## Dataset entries
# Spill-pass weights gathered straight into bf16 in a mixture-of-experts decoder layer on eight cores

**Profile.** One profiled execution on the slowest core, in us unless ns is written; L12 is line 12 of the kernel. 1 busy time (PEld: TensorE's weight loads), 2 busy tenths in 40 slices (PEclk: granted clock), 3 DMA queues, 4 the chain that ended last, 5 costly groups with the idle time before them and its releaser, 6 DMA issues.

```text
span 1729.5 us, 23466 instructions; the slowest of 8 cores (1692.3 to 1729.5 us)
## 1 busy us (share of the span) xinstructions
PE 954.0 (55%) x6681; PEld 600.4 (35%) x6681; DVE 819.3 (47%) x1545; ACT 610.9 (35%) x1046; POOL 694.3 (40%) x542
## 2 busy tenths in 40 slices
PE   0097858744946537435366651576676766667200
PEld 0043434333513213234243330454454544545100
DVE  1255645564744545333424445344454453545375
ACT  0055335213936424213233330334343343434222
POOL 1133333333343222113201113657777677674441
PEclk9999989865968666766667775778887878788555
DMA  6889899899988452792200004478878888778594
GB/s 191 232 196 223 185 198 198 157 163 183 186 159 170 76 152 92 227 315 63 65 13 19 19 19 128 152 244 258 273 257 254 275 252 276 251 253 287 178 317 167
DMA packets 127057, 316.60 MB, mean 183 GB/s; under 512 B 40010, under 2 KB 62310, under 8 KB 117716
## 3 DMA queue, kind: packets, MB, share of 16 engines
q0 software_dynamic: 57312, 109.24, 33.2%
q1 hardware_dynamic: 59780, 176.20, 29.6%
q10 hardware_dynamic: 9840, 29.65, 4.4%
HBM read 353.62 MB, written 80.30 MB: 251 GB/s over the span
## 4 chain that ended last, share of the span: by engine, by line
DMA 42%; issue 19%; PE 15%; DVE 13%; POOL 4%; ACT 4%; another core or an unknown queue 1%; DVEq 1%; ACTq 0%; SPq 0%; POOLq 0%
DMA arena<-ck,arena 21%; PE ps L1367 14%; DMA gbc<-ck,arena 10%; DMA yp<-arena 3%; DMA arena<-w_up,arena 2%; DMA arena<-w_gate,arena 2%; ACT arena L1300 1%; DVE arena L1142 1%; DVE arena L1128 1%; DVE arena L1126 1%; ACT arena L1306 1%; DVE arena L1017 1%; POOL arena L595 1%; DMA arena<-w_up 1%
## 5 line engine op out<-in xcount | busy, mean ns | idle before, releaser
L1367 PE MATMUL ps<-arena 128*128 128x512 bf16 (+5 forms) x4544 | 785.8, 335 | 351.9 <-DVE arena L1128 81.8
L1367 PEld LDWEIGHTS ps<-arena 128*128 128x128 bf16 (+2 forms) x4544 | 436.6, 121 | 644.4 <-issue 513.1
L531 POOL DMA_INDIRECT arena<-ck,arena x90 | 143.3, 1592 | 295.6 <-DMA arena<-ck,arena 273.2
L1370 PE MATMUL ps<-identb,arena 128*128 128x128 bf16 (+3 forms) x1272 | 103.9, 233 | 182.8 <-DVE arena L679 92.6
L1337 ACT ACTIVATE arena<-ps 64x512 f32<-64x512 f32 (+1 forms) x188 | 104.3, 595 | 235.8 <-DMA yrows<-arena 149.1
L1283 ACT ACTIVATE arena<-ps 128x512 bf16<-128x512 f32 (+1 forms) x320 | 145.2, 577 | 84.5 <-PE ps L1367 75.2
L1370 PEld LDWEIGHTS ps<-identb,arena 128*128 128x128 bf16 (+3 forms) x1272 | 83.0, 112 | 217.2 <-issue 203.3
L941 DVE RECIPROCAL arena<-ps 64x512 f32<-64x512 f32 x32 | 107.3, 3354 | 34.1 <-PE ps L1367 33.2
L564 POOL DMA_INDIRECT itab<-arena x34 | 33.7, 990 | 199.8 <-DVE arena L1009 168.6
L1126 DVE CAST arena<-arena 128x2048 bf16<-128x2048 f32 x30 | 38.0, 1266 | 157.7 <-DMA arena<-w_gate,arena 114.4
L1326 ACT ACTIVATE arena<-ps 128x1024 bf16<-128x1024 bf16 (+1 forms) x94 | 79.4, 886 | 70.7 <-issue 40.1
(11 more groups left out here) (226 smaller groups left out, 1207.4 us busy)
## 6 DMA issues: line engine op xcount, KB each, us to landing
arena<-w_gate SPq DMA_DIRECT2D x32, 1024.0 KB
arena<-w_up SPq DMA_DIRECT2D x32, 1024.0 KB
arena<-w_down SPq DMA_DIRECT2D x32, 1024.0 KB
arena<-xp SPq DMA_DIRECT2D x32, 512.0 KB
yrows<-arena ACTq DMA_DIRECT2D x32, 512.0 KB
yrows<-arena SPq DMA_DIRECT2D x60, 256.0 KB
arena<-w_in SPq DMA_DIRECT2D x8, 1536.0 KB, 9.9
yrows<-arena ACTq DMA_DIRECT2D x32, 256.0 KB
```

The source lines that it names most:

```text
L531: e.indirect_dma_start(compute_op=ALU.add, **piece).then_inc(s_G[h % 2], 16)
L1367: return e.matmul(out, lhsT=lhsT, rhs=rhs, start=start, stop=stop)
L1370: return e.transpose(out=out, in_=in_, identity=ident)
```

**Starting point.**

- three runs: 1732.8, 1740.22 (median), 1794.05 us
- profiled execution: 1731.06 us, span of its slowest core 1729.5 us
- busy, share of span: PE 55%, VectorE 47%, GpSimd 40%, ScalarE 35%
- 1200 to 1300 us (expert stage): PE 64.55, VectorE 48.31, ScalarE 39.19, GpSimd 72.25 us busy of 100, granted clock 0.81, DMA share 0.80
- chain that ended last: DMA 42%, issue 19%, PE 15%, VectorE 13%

==

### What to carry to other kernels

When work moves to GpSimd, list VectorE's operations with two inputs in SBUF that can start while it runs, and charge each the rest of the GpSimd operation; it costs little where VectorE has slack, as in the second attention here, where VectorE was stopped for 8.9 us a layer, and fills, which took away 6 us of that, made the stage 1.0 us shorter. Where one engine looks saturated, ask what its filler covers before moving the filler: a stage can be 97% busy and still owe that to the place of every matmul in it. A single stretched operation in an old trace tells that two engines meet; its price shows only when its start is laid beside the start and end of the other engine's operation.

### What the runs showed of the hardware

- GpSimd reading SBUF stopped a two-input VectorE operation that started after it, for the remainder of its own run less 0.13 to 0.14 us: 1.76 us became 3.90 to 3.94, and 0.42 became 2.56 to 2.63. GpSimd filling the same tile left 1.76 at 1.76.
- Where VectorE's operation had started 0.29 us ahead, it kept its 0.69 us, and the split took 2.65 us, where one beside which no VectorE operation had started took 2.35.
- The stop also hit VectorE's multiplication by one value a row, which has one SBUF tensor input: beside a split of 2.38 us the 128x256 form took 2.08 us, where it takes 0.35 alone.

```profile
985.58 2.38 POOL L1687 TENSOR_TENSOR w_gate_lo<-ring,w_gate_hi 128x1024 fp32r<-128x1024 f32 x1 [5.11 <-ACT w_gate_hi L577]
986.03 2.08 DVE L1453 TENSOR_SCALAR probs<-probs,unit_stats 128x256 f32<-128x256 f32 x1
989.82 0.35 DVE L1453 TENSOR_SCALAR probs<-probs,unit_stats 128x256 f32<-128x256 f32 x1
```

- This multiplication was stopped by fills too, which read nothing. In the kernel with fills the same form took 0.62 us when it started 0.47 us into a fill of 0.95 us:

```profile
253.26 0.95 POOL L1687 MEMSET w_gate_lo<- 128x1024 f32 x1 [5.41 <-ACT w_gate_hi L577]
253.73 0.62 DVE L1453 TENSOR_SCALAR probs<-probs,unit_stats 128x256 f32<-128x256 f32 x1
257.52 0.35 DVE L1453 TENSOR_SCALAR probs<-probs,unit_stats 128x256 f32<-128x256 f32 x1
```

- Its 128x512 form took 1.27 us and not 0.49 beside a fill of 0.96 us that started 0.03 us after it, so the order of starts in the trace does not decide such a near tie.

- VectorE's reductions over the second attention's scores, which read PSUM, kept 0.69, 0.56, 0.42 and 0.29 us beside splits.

## Exercise
Search the records for the string "left" and return every line in which it occurs.

## Written answer
(11 more groups left out here) (226 smaller groups left out, 1207.4 us busy)
- GpSimd reading SBUF stopped a two-input VectorE operation that started after it, for the remainder of its own run less 0.13 to 0.14 us: 1.76 us became 3.90 to 3.94, and 0.42 became 2.56 to 2.63. GpSimd filling the same tile left 1.76 at 1.76.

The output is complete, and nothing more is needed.